═════ Supplied records ═════

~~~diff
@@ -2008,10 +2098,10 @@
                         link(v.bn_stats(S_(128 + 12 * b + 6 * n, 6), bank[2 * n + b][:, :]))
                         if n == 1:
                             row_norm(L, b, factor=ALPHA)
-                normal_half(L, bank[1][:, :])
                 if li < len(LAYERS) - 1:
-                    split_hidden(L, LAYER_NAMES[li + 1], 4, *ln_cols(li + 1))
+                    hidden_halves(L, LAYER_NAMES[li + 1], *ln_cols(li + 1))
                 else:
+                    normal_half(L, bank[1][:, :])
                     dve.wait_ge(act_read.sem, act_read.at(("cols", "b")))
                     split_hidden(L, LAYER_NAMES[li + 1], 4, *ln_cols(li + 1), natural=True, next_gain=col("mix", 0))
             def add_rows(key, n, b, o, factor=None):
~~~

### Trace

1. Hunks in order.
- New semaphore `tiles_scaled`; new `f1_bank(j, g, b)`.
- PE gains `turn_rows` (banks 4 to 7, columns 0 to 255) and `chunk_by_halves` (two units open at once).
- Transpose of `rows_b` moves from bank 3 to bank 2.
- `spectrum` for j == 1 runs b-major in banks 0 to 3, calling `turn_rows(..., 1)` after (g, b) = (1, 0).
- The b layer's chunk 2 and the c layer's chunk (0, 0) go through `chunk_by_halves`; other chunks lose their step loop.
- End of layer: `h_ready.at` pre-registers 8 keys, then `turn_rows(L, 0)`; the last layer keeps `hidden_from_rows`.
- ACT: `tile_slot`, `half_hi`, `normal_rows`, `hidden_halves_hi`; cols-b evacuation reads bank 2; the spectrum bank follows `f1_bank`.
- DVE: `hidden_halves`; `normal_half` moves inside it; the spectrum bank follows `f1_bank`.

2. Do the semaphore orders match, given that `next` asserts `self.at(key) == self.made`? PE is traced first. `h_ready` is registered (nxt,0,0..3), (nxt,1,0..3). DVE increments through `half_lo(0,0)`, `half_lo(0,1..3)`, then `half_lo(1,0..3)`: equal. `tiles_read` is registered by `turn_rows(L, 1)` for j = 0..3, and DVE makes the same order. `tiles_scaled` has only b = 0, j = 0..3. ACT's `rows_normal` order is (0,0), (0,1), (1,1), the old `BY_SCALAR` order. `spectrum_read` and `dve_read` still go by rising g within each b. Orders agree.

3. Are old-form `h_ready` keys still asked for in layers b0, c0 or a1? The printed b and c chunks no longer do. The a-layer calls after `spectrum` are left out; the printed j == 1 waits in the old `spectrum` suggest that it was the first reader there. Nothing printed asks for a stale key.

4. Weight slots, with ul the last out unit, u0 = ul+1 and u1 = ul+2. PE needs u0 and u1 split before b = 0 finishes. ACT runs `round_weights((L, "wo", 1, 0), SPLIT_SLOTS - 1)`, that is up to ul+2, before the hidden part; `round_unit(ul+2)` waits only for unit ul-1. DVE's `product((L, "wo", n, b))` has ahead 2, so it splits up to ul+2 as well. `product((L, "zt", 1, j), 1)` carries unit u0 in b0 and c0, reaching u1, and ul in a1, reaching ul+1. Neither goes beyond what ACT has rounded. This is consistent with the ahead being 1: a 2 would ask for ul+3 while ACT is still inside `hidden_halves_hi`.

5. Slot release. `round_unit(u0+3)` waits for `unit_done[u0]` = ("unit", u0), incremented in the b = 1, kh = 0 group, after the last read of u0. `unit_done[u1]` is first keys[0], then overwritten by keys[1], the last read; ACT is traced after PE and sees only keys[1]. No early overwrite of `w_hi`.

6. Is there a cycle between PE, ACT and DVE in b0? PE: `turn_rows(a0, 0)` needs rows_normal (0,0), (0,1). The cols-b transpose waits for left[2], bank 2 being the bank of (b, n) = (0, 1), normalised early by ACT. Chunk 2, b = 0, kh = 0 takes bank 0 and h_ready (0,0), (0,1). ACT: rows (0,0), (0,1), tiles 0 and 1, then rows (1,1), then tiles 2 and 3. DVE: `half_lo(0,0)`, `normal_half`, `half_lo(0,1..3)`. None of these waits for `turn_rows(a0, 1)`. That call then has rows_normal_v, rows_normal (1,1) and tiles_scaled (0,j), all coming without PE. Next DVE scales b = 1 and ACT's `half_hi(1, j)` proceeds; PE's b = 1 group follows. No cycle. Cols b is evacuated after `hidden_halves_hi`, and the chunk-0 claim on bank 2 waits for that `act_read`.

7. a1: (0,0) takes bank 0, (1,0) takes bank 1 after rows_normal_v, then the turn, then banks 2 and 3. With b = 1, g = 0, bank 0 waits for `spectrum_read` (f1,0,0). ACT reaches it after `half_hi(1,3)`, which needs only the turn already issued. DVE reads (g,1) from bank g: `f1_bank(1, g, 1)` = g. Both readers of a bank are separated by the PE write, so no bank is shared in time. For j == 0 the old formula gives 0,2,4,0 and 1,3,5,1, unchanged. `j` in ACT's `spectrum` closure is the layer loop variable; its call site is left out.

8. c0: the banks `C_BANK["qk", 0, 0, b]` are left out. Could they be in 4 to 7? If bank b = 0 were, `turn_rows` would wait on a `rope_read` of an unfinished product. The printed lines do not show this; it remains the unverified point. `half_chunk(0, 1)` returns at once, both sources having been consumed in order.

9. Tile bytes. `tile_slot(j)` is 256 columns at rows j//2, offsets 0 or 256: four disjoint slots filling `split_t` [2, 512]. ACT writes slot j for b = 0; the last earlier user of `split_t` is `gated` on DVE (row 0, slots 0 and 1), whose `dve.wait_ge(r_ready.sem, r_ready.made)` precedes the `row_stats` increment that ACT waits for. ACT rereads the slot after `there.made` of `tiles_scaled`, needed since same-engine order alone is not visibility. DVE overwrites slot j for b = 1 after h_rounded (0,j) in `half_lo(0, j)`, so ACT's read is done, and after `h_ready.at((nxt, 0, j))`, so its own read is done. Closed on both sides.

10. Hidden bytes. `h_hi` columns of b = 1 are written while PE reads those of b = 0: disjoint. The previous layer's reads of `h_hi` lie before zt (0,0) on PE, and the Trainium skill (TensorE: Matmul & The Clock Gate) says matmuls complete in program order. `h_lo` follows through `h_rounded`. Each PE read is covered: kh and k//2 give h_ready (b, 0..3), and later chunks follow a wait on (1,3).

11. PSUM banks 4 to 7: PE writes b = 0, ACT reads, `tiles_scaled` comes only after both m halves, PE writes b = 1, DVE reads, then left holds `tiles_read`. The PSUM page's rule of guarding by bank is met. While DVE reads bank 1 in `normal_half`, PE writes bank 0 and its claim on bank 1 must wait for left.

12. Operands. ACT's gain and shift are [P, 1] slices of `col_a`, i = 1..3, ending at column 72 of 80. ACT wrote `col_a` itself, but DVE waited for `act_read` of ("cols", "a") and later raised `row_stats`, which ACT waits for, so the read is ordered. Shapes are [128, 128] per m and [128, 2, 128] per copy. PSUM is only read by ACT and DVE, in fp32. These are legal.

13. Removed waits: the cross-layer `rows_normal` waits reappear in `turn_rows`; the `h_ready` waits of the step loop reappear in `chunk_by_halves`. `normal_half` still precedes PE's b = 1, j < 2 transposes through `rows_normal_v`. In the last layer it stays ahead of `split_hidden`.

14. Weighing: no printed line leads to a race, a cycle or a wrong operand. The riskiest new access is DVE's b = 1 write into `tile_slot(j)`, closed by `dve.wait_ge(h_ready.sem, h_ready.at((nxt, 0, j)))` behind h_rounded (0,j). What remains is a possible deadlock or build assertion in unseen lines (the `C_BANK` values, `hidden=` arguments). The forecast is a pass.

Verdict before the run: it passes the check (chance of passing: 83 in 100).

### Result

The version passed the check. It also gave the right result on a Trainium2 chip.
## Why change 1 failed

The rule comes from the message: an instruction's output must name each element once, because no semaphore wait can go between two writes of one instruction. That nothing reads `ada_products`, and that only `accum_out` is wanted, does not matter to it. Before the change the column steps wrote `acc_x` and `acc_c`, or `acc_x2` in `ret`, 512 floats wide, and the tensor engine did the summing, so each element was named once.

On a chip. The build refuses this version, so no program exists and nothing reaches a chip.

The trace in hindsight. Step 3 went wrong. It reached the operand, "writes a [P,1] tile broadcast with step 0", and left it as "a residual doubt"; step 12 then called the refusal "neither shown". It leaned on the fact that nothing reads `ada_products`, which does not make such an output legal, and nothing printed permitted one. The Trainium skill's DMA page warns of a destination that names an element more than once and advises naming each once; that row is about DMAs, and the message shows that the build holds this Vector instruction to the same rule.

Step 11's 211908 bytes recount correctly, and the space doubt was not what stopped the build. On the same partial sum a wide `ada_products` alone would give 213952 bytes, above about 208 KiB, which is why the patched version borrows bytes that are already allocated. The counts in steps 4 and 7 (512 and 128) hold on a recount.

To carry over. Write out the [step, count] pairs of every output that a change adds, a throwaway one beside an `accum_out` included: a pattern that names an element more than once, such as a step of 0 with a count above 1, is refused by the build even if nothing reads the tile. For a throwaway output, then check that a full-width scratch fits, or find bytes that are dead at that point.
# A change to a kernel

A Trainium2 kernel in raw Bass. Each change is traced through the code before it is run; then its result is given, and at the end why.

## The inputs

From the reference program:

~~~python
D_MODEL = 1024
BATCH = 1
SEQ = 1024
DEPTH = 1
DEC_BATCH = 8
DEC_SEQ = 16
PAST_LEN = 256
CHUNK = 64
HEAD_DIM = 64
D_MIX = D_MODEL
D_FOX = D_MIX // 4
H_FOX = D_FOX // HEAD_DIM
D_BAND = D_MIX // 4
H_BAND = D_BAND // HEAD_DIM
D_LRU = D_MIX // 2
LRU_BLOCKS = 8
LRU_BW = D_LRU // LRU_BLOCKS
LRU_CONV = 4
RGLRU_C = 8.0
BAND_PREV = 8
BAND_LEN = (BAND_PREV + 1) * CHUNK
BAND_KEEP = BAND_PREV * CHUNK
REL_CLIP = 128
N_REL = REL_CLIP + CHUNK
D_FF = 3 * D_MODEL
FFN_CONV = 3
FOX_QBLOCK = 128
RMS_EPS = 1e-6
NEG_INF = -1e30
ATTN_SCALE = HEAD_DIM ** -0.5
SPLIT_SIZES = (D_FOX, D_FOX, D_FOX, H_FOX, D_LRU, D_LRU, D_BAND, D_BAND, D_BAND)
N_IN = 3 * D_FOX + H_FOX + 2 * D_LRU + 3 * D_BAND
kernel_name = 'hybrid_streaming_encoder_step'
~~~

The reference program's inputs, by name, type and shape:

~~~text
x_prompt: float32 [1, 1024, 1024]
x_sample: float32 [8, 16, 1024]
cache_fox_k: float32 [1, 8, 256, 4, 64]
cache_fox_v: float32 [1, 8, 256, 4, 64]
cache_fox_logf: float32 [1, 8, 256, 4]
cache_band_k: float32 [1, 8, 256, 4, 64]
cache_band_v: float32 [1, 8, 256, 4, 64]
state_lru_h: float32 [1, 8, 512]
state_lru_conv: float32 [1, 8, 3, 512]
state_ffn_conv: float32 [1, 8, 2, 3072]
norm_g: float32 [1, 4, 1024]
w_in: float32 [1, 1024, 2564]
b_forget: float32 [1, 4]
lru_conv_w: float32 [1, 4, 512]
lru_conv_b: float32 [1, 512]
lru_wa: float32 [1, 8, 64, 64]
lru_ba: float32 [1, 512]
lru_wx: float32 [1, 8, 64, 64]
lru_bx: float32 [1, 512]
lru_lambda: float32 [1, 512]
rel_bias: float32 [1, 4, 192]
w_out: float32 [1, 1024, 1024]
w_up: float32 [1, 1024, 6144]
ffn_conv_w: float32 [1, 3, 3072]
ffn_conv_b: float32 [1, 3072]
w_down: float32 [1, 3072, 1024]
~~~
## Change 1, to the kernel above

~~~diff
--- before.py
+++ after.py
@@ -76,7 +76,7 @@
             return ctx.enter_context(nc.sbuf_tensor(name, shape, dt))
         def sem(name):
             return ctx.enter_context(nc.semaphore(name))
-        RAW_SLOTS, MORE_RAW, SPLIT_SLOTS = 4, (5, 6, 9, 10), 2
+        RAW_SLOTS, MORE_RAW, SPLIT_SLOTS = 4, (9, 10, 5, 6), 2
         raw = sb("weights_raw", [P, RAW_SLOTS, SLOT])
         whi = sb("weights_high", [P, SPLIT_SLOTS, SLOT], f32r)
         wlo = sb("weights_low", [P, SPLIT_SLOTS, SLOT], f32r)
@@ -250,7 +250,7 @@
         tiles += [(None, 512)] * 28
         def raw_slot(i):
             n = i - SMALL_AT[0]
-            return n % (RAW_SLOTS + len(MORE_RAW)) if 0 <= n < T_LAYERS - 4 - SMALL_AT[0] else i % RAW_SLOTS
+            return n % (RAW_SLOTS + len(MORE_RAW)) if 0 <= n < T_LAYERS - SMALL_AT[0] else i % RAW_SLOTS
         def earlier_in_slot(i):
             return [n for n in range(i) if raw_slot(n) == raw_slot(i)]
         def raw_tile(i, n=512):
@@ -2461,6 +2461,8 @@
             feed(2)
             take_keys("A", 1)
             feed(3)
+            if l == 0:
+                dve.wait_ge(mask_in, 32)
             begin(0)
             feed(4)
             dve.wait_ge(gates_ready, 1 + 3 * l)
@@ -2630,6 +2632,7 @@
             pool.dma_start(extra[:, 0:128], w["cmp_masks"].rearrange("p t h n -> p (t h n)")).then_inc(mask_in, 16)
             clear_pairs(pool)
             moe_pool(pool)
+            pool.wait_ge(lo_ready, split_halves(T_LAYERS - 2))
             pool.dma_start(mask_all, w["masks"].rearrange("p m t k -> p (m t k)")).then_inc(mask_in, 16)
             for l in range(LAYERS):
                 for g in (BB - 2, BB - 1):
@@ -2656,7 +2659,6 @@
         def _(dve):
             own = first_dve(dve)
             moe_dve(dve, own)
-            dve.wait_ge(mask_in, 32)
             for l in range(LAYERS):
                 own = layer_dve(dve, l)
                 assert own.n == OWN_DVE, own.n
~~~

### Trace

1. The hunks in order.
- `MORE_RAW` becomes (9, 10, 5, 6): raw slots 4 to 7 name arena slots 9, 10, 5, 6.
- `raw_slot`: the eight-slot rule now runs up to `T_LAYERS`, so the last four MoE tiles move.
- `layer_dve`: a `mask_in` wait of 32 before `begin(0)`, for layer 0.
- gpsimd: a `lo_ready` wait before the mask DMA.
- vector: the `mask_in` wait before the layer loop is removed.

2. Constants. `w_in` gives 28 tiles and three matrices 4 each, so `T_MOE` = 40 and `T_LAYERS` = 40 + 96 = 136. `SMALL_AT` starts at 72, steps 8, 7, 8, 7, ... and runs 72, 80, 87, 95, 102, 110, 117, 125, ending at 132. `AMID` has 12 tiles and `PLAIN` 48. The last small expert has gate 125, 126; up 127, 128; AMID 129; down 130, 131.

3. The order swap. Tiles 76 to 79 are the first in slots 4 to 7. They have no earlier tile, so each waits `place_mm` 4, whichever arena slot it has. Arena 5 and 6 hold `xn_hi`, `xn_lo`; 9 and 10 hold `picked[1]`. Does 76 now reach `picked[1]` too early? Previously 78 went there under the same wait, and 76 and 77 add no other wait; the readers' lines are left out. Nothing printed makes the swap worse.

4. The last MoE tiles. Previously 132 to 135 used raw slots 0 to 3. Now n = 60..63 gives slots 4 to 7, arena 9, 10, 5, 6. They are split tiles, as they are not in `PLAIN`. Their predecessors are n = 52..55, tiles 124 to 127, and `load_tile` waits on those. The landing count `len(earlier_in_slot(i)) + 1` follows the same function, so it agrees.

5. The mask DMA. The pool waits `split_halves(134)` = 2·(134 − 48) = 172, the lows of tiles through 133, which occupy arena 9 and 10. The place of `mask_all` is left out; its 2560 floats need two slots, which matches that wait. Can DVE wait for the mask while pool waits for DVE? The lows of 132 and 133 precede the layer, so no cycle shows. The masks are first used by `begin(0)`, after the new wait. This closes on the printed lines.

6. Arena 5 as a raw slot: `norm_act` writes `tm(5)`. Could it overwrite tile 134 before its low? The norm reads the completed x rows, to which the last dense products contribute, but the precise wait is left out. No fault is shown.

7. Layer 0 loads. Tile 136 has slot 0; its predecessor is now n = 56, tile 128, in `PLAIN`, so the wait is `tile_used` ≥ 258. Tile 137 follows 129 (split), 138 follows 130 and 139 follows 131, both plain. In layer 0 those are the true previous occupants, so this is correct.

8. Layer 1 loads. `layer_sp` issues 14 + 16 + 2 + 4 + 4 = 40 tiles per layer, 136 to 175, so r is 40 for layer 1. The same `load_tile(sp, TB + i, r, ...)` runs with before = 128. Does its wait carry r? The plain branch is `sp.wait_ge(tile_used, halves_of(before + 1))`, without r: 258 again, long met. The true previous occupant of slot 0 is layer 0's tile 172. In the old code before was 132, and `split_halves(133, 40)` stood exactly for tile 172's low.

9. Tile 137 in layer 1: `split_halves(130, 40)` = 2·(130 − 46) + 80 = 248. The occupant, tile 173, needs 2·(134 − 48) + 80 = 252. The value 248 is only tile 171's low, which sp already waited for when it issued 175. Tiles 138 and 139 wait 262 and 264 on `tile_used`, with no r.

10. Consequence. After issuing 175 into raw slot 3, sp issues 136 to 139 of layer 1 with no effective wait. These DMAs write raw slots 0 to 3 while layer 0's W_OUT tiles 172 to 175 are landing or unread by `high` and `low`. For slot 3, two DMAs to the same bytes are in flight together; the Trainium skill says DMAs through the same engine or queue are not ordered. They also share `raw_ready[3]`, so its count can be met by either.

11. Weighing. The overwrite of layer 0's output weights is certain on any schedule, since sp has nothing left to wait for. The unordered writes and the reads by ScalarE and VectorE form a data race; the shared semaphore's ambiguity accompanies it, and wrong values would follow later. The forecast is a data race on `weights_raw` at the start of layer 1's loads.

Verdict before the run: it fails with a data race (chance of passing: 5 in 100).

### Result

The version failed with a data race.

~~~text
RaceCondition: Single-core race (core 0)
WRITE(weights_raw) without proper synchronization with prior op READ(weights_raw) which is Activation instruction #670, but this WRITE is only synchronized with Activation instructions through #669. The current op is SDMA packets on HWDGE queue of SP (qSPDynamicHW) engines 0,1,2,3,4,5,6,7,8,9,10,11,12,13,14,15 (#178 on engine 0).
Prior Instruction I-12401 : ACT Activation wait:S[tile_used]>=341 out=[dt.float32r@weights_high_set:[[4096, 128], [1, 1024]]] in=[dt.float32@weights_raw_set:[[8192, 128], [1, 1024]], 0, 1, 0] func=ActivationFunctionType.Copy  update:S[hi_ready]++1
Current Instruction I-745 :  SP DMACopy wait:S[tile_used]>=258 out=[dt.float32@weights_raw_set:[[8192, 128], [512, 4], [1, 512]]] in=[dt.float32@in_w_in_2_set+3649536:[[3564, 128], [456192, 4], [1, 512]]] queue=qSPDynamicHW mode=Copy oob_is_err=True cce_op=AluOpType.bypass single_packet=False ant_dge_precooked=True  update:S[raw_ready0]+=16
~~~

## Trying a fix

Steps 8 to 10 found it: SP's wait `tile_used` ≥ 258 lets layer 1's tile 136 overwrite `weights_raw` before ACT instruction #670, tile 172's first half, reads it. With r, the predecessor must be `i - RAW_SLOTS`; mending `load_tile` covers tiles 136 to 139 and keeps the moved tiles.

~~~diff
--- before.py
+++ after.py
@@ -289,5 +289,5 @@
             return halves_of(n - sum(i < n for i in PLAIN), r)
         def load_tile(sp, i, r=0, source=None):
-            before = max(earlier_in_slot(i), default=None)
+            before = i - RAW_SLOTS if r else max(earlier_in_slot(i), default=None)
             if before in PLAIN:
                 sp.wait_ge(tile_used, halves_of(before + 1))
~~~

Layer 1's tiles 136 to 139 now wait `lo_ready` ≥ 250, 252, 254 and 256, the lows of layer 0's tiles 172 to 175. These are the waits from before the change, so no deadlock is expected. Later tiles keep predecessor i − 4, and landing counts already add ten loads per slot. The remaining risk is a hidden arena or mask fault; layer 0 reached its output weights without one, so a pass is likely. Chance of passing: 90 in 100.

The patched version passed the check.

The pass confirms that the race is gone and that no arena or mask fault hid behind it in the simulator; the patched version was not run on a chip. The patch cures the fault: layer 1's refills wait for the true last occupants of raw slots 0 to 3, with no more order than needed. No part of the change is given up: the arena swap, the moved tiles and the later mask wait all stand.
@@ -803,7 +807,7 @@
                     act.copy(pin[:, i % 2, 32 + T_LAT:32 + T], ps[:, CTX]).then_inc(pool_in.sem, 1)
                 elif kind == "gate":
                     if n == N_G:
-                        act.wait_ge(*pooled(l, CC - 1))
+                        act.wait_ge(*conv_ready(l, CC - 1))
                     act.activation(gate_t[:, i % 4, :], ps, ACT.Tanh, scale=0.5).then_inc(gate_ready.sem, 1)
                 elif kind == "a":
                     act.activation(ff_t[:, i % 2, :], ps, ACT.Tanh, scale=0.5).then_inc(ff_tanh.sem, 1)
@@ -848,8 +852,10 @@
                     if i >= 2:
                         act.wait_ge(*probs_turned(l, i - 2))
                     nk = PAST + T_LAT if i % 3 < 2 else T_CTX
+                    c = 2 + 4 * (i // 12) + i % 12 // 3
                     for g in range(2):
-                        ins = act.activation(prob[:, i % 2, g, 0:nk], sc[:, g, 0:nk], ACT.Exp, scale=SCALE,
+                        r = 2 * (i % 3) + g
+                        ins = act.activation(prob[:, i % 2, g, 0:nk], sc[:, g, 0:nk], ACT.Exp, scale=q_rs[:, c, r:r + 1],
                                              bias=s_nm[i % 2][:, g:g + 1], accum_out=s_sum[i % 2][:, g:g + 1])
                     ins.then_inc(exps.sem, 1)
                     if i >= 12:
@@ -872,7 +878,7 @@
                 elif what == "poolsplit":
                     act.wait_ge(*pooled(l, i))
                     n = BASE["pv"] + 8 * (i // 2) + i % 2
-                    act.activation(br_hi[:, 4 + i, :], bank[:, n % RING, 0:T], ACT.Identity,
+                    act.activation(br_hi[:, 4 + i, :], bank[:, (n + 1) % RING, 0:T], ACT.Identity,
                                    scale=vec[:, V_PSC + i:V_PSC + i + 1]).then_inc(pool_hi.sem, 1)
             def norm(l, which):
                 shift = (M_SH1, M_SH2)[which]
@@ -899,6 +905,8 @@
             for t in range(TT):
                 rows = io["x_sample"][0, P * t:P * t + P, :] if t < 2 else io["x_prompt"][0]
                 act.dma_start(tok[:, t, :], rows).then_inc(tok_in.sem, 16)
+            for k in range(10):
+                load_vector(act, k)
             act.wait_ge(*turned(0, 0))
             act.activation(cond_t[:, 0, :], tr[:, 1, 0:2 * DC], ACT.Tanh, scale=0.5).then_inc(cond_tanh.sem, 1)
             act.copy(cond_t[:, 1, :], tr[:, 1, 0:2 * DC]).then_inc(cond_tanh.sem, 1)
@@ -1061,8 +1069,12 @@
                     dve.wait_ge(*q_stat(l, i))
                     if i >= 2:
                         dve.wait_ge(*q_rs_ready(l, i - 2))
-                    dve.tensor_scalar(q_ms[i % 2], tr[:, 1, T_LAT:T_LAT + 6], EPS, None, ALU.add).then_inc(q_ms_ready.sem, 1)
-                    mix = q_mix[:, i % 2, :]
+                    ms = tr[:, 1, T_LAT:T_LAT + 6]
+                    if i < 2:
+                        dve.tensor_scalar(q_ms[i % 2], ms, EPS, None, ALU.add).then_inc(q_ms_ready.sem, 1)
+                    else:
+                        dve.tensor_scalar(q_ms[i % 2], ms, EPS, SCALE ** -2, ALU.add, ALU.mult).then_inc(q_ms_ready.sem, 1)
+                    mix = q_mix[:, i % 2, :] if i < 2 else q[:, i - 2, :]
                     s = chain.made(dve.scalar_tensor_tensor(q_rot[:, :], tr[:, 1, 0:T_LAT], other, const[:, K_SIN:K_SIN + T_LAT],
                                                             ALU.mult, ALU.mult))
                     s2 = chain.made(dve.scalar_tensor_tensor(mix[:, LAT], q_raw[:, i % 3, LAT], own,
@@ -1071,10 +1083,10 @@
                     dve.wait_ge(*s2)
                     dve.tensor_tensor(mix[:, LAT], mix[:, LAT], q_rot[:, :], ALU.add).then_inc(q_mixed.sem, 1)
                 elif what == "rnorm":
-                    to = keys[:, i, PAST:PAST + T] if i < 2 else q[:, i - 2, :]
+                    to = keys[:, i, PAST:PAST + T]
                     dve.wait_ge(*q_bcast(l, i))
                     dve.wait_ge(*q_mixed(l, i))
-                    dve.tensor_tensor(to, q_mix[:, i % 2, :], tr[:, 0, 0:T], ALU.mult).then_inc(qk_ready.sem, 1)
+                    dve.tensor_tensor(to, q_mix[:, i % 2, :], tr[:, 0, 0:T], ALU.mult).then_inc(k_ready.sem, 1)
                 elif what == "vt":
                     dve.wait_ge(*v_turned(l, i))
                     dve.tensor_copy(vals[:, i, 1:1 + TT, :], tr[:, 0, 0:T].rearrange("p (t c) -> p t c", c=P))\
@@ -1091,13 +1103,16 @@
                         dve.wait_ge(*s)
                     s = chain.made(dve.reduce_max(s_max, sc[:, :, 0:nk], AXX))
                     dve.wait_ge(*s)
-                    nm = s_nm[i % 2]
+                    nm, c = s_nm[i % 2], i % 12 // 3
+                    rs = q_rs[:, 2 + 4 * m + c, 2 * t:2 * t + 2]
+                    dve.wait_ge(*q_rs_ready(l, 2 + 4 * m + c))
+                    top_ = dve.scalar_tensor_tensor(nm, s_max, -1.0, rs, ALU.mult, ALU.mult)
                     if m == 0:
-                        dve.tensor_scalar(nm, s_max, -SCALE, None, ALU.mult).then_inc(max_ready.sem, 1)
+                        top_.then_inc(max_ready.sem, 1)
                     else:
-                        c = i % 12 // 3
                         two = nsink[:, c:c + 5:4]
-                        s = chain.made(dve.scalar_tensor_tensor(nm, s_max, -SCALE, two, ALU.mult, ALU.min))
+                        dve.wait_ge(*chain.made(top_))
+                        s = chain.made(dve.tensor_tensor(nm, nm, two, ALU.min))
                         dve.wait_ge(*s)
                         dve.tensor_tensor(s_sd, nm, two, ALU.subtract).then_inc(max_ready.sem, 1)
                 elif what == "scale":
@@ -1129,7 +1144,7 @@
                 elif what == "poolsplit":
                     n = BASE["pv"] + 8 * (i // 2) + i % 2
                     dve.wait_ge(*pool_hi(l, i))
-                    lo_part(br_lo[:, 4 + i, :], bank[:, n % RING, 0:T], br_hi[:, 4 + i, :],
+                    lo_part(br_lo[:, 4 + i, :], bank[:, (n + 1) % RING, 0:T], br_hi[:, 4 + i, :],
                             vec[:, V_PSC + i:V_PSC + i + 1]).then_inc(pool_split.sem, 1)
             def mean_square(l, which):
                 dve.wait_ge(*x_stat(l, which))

═════

▸ Your goal:
Taking the line with "moves inside it;" as the first and the line with "5. Slot release." as the last, retype that stretch of the data above exactly, with no other lines.

▸ Reply:
- DVE: `hidden_halves`; `normal_half` moves inside it; the spectrum bank follows `f1_bank`.

2. Do the semaphore orders match, given that `next` asserts `self.at(key) == self.made`? PE is traced first. `h_ready` is registered (nxt,0,0..3), (nxt,1,0..3). DVE increments through `half_lo(0,0)`, `half_lo(0,1..3)`, then `half_lo(1,0..3)`: equal. `tiles_read` is registered by `turn_rows(L, 1)` for j = 0..3, and DVE makes the same order. `tiles_scaled` has only b = 0, j = 0..3. ACT's `rows_normal` order is (0,0), (0,1), (1,1), the old `BY_SCALAR` order. `spectrum_read` and `dve_read` still go by rising g within each b. Orders agree.

3. Are old-form `h_ready` keys still asked for in layers b0, c0 or a1? The printed b and c chunks no longer do. The a-layer calls after `spectrum` are left out; the printed j == 1 waits in the old `spectrum` suggest that it was the first reader there. Nothing printed asks for a stale key.

4. Weight slots, with ul the last out unit, u0 = ul+1 and u1 = ul+2. PE needs u0 and u1 split before b = 0 finishes. ACT runs `round_weights((L, "wo", 1, 0), SPLIT_SLOTS - 1)`, that is up to ul+2, before the hidden part; `round_unit(ul+2)` waits only for unit ul-1. DVE's `product((L, "wo", n, b))` has ahead 2, so it splits up to ul+2 as well. `product((L, "zt", 1, j), 1)` carries unit u0 in b0 and c0, reaching u1, and ul in a1, reaching ul+1. Neither goes beyond what ACT has rounded. This is consistent with the ahead being 1: a 2 would ask for ul+3 while ACT is still inside `hidden_halves_hi`.

5. Slot release. `round_unit(u0+3)` waits for `unit_done[u0]` = ("unit", u0), incremented in the b = 1, kh = 0 group, after the last read of u0. `unit_done[u1]` is first keys[0], then overwritten by keys[1], the last read; ACT is traced after PE and sees only keys[1]. No early overwrite of `w_hi`.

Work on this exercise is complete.